ASSIGNED TASK:
Say how many lines of the listing below hold the word "tenths". Give only that number.

____________

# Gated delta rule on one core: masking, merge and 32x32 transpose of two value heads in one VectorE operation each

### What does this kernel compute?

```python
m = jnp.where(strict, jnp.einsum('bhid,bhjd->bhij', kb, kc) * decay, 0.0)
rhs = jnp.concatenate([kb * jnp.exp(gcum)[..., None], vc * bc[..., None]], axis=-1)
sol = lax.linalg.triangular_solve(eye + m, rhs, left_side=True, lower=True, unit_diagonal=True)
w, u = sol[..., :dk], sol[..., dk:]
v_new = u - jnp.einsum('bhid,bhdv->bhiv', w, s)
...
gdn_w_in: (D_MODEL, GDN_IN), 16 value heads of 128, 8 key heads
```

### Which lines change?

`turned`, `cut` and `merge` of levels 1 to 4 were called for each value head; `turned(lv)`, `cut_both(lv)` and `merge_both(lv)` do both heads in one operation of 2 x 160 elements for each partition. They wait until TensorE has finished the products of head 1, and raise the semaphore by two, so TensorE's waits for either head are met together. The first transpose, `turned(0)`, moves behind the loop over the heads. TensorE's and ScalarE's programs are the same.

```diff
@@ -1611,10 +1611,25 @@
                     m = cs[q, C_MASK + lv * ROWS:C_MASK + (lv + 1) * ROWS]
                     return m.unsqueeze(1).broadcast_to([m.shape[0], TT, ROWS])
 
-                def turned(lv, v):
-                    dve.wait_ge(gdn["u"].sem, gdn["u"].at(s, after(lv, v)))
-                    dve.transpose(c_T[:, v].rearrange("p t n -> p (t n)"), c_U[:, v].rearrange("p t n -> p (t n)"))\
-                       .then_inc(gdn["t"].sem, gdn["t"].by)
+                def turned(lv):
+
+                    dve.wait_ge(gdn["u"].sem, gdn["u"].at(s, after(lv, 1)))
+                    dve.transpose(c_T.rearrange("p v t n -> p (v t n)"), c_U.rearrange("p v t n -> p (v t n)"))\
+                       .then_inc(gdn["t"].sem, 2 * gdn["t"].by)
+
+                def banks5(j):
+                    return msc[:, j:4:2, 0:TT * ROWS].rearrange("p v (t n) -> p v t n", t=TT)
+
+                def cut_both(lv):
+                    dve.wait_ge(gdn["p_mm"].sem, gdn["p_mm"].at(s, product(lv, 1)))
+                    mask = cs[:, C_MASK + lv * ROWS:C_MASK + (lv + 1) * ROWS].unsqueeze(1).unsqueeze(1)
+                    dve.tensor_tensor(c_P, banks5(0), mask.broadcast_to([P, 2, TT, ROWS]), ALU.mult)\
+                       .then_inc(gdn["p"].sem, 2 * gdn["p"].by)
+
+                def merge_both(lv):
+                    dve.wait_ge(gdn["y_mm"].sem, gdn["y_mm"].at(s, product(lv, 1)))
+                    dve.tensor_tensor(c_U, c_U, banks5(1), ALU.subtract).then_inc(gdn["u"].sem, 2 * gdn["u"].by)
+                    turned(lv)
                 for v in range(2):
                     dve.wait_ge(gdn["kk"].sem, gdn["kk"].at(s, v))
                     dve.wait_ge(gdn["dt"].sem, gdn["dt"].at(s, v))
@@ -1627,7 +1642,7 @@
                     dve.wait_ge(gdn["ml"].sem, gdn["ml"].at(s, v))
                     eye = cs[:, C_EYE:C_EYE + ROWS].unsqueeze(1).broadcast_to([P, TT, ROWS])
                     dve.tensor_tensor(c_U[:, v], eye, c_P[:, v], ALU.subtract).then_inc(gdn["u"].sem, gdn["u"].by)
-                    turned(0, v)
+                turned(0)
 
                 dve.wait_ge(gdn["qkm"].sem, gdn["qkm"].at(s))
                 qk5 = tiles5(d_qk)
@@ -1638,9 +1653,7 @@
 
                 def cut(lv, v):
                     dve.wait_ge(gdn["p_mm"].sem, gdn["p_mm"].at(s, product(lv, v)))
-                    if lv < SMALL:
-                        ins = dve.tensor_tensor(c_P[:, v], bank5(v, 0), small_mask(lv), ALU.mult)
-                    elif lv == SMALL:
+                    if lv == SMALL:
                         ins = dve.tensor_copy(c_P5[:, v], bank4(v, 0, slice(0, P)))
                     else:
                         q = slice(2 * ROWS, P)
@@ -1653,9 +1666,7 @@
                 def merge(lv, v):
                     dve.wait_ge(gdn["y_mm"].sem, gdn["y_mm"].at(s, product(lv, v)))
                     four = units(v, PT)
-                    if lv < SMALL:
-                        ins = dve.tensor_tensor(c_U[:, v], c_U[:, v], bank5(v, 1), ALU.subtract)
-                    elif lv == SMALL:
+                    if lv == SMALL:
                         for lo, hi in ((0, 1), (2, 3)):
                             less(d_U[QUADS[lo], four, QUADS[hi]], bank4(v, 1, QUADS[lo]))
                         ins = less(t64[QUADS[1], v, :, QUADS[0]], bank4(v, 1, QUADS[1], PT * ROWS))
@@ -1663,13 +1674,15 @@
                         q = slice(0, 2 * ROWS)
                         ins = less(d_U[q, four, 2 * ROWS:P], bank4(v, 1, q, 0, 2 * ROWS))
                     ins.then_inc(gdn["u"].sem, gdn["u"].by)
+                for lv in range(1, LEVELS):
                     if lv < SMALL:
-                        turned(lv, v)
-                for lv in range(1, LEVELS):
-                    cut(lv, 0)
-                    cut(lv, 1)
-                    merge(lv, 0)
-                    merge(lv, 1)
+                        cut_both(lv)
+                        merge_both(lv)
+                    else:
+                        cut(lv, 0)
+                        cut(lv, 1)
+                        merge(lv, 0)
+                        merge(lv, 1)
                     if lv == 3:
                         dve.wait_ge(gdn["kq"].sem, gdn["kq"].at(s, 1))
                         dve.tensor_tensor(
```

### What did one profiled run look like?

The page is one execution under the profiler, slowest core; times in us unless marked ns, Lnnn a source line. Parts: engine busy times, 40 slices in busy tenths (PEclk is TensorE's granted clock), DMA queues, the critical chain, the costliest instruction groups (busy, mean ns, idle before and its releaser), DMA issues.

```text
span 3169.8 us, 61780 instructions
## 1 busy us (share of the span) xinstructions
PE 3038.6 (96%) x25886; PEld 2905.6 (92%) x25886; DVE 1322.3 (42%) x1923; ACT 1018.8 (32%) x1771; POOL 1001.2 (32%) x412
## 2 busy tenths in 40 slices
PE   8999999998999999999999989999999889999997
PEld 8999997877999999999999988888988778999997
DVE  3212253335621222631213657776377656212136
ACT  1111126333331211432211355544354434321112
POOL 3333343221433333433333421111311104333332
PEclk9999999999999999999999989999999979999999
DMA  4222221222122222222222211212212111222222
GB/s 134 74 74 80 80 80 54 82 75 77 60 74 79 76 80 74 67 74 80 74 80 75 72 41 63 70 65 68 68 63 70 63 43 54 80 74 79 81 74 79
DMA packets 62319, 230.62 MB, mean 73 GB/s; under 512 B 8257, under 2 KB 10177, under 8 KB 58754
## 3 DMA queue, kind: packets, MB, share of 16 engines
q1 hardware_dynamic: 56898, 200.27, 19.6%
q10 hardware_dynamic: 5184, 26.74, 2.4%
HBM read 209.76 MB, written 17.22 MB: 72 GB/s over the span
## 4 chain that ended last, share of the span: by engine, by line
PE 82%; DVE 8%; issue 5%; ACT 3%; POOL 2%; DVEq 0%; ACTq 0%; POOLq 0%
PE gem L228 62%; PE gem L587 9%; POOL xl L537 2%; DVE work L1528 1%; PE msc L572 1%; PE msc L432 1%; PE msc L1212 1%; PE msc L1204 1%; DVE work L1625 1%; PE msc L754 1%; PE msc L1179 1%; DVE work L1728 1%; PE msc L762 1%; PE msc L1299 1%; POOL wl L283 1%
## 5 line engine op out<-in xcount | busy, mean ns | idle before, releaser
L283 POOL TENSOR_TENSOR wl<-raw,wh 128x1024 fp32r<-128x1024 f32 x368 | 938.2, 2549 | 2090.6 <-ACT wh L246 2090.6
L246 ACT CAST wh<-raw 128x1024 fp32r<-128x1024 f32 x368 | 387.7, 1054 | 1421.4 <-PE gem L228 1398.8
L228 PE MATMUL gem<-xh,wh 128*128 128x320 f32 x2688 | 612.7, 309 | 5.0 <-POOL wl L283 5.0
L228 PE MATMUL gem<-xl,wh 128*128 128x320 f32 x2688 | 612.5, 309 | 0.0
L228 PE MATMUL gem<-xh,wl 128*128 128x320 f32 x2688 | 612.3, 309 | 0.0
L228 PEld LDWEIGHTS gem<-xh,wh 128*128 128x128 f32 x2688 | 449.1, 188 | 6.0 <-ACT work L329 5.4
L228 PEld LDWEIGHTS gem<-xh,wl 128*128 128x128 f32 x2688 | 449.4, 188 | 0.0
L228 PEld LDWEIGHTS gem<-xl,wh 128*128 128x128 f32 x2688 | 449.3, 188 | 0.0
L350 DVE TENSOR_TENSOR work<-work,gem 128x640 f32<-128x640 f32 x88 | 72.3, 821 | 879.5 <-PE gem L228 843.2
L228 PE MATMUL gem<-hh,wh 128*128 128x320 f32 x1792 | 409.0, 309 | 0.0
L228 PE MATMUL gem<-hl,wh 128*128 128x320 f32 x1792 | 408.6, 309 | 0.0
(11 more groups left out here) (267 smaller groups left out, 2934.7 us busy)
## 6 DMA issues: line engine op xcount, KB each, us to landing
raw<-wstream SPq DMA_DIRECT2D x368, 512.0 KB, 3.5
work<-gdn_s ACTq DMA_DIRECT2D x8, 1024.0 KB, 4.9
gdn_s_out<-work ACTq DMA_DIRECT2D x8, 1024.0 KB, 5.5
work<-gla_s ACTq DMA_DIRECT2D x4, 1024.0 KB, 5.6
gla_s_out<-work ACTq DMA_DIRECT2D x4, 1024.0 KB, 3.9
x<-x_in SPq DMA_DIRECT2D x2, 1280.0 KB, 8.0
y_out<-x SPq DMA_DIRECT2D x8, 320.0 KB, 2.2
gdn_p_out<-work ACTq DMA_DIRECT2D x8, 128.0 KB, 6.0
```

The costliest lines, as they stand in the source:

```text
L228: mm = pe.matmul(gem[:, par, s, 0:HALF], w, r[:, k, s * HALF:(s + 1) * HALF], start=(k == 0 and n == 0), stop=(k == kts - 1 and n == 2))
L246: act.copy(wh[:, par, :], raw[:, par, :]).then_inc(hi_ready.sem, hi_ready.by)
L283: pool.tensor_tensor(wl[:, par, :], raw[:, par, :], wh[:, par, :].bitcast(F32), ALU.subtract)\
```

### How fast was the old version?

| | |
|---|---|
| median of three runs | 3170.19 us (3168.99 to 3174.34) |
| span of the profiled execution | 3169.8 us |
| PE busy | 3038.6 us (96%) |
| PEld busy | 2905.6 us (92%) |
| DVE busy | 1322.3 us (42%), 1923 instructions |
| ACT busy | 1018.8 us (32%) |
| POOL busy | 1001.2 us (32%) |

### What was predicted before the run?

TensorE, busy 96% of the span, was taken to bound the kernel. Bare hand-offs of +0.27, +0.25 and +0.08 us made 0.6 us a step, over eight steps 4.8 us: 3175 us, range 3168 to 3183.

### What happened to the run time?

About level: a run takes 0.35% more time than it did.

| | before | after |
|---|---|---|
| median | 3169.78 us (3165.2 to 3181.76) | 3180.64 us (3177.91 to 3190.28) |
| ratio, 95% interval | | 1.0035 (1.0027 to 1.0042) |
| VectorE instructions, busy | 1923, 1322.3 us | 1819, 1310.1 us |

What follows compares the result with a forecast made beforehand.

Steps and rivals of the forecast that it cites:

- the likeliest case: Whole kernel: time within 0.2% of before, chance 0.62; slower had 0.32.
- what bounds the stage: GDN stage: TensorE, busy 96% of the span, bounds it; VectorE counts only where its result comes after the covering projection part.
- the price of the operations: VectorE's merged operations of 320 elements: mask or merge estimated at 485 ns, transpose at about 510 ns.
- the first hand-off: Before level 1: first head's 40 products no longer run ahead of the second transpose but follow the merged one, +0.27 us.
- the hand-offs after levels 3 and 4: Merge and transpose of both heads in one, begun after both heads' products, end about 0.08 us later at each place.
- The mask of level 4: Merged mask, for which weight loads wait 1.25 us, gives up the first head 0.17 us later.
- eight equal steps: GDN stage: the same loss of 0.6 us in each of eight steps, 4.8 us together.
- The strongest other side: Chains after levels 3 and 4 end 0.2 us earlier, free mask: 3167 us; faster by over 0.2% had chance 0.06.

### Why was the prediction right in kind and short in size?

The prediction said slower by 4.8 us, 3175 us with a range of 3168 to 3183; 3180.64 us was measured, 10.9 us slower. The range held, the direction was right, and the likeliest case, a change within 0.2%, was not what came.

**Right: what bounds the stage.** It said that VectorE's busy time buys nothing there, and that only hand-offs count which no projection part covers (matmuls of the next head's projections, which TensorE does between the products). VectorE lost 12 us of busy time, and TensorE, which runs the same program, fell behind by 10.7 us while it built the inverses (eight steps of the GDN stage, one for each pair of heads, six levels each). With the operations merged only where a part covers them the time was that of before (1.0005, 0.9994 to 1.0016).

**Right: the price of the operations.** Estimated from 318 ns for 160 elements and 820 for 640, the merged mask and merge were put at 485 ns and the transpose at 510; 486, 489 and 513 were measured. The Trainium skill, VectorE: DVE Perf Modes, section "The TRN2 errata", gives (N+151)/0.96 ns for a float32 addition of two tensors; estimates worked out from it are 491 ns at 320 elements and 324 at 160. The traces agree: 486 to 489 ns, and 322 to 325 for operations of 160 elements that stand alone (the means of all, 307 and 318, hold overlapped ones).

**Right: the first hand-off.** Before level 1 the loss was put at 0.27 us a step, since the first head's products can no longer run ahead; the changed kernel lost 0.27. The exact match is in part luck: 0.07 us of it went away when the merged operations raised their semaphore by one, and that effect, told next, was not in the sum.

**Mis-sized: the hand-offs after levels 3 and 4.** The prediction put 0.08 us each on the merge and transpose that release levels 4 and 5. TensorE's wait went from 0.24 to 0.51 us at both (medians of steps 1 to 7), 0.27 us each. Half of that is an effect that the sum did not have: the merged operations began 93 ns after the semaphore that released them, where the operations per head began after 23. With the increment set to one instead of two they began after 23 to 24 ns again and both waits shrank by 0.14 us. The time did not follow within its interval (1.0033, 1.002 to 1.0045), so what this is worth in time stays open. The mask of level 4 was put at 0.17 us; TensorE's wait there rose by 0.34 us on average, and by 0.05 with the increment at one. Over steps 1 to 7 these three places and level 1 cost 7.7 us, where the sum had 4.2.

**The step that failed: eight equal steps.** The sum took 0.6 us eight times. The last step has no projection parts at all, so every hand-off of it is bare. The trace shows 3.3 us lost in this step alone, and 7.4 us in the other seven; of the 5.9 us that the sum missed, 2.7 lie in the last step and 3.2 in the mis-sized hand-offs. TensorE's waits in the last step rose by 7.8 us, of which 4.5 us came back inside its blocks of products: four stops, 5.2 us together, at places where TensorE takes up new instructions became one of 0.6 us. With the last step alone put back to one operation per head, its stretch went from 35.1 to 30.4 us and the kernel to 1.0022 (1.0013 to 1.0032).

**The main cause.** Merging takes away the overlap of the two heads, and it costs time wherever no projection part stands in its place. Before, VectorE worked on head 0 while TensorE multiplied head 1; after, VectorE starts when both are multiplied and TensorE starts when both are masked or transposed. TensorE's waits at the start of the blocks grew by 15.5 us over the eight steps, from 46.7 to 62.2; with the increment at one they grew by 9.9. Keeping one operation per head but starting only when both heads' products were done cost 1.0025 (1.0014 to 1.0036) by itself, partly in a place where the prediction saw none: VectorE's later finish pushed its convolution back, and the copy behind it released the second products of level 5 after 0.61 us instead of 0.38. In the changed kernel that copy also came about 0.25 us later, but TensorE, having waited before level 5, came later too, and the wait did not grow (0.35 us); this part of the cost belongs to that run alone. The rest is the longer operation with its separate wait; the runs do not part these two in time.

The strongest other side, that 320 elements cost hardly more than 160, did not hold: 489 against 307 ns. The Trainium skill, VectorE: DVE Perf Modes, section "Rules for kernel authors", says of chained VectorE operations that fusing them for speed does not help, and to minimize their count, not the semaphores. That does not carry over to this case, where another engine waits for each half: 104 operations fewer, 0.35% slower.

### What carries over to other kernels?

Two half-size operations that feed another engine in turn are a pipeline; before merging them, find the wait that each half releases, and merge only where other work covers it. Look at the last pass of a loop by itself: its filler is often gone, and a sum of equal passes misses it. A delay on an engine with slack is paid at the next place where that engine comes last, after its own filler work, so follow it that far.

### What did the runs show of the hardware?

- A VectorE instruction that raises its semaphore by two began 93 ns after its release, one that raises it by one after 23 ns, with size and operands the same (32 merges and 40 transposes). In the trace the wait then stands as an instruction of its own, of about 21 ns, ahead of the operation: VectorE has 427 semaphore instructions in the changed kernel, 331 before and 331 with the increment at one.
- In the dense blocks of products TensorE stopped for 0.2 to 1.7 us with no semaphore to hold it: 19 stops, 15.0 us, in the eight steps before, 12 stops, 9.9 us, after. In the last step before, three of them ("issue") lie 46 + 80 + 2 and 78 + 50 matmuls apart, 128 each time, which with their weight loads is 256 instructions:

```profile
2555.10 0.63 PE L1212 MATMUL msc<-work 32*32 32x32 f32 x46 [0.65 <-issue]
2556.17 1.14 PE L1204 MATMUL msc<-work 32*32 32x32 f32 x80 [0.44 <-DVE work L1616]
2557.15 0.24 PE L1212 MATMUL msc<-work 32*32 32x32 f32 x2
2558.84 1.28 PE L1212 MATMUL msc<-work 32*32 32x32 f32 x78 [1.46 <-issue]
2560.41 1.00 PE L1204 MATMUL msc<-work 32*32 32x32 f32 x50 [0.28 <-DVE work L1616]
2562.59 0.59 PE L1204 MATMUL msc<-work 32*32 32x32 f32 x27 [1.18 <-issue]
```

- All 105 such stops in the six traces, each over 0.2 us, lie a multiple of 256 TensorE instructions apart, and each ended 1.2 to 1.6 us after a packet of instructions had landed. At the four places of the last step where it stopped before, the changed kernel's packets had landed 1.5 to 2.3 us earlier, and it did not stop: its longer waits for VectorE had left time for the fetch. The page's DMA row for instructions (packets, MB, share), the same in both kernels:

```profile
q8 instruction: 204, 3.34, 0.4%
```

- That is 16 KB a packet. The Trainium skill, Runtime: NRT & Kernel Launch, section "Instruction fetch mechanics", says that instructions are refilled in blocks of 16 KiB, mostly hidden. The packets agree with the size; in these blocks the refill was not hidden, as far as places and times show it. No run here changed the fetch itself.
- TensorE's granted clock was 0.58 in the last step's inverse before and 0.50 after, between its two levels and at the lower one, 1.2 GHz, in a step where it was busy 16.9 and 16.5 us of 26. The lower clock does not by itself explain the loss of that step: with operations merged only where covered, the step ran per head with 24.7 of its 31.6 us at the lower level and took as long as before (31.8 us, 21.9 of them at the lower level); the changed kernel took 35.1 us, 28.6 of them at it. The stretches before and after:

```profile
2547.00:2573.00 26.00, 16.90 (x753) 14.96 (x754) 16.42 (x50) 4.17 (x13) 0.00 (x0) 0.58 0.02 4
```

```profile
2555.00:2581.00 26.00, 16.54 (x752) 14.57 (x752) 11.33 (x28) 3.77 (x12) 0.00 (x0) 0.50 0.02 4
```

____________

SOLUTION TO THE PROBLEM:
2